[PROVIDED DATA Boundary: Start]

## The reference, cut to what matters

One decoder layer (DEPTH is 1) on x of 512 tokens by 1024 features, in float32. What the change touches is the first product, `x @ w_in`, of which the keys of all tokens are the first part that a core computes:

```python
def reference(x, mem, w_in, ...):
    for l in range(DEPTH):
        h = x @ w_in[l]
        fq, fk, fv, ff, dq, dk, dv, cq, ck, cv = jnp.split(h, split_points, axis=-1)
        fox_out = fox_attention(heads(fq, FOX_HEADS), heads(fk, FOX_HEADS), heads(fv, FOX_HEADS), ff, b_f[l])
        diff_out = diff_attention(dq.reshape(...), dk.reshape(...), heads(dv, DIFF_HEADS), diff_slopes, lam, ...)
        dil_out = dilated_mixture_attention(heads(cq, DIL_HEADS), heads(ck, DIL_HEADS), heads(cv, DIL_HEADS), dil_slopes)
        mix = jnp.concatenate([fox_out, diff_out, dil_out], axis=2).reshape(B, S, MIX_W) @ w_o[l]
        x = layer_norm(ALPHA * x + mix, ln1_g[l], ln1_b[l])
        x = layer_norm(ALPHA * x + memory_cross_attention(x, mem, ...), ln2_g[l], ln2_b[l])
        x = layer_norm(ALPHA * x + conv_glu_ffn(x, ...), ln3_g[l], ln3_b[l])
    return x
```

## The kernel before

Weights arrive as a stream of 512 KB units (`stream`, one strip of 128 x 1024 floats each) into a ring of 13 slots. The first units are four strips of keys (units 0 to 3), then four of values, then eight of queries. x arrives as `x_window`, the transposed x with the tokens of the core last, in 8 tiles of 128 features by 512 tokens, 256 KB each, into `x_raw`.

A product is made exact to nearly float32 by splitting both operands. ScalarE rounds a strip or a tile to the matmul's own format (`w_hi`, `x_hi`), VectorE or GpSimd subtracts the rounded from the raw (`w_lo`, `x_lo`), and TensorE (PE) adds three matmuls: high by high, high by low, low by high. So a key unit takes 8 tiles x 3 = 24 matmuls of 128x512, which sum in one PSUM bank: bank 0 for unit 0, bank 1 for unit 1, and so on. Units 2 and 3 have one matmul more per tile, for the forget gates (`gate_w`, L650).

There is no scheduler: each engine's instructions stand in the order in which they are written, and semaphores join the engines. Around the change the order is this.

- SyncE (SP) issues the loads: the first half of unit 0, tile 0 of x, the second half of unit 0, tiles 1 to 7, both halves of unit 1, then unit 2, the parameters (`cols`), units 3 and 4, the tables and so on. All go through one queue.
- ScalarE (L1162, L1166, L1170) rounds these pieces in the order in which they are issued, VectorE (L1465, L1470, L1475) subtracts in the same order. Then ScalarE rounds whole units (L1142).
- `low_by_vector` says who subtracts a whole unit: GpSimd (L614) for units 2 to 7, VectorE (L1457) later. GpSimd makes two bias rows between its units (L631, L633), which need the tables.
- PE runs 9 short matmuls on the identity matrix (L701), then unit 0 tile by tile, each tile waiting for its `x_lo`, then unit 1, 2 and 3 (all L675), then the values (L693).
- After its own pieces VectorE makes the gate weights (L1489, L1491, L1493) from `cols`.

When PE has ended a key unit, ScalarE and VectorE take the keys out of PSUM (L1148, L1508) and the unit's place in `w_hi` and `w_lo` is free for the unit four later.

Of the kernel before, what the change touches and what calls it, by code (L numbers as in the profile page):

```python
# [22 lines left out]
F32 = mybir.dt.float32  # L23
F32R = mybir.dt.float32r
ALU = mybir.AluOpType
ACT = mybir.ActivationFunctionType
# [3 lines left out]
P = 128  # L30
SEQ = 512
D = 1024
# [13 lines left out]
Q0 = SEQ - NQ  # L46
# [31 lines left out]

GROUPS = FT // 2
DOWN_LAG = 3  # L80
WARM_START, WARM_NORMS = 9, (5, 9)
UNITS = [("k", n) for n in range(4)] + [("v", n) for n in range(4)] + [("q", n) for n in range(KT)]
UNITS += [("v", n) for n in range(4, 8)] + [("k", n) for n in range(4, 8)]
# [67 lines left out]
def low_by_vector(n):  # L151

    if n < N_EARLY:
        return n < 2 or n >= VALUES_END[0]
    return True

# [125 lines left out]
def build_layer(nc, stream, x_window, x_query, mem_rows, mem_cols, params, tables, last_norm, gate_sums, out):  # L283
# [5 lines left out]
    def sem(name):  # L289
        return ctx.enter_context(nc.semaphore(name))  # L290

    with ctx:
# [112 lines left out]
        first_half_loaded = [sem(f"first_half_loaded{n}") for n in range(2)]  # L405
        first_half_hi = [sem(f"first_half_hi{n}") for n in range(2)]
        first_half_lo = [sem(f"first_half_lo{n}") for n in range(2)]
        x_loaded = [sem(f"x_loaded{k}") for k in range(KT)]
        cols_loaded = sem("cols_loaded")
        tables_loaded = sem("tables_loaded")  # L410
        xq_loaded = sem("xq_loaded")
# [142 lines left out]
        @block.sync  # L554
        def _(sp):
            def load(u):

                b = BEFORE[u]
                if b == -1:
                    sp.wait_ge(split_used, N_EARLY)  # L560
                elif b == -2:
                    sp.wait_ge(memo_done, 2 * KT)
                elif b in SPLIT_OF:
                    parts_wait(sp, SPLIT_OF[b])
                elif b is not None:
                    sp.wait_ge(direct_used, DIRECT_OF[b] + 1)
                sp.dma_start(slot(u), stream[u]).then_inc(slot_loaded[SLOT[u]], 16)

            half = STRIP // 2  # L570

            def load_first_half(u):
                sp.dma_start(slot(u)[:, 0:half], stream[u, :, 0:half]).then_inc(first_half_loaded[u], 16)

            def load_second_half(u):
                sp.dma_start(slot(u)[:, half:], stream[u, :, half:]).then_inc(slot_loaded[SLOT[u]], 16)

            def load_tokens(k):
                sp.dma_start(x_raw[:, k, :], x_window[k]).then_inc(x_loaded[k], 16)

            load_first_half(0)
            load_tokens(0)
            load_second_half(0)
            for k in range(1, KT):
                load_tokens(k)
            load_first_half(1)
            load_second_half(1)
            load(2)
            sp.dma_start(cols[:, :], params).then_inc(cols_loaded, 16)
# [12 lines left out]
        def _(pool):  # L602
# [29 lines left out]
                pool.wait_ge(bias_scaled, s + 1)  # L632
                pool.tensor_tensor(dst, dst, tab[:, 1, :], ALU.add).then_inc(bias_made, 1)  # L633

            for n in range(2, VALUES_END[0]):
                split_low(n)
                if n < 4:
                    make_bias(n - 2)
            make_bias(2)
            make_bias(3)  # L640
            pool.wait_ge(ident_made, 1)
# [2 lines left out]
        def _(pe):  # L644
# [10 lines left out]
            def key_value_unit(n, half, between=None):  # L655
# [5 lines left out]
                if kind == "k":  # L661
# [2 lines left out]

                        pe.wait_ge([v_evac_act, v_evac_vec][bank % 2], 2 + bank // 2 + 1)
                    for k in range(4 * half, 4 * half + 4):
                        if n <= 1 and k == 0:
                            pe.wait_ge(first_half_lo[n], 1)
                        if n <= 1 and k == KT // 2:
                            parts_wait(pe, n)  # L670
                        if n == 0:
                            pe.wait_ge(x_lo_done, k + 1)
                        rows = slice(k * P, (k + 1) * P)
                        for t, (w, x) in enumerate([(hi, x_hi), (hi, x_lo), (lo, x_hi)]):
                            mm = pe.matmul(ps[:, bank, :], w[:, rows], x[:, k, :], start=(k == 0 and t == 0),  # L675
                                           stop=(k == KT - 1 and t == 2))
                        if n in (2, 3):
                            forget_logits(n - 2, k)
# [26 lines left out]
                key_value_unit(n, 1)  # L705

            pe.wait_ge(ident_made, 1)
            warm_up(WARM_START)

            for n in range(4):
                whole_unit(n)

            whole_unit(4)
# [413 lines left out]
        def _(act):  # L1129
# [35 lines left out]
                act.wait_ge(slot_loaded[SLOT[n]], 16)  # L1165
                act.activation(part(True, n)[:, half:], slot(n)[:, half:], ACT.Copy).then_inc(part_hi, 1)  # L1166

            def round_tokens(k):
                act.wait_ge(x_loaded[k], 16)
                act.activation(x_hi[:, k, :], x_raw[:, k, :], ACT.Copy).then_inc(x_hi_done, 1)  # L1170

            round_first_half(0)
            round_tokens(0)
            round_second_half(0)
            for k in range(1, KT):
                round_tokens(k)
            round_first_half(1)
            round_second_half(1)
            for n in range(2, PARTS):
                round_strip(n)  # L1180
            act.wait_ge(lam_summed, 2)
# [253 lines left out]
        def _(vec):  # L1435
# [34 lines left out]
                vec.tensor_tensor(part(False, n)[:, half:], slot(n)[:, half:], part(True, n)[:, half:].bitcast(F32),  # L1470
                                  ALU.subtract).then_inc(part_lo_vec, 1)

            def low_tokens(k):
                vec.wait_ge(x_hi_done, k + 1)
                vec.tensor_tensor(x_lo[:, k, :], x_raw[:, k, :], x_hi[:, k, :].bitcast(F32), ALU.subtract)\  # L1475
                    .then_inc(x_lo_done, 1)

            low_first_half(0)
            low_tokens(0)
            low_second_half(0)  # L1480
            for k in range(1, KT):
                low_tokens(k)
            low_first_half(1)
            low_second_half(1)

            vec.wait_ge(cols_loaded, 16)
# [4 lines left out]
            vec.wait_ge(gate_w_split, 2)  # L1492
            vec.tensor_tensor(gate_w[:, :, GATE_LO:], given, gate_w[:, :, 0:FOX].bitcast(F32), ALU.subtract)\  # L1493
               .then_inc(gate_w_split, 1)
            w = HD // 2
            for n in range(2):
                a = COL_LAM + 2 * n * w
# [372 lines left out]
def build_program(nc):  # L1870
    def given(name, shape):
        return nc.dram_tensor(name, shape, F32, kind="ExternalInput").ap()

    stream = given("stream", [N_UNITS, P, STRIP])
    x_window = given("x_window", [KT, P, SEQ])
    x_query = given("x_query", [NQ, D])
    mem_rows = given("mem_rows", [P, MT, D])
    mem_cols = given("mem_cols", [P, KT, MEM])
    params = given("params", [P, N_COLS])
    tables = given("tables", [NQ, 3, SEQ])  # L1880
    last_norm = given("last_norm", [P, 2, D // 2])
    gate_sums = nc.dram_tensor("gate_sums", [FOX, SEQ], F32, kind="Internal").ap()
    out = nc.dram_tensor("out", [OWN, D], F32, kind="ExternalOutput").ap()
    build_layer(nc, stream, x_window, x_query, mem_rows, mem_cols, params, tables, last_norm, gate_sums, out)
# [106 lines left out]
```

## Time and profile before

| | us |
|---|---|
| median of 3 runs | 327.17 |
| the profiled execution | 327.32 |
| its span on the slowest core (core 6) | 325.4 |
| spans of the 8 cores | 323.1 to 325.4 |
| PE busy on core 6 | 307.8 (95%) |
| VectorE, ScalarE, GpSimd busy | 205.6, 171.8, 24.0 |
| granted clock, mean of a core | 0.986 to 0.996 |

[PROVIDED DATA Boundary: End]

Only what runs from the line containing "## Time and profile before" through the final line of the entries above belongs in the answer, restated exactly.

## Time and profile before

| | us |
|---|---|
| median of 3 runs | 327.17 |
| the profiled execution | 327.32 |
| its span on the slowest core (core 6) | 325.4 |
| spans of the 8 cores | 323.1 to 325.4 |
| PE busy on core 6 | 307.8 (95%) |
| VectorE, ScalarE, GpSimd busy | 205.6, 171.8, 24.0 |
| granted clock, mean of a core | 0.986 to 0.996 |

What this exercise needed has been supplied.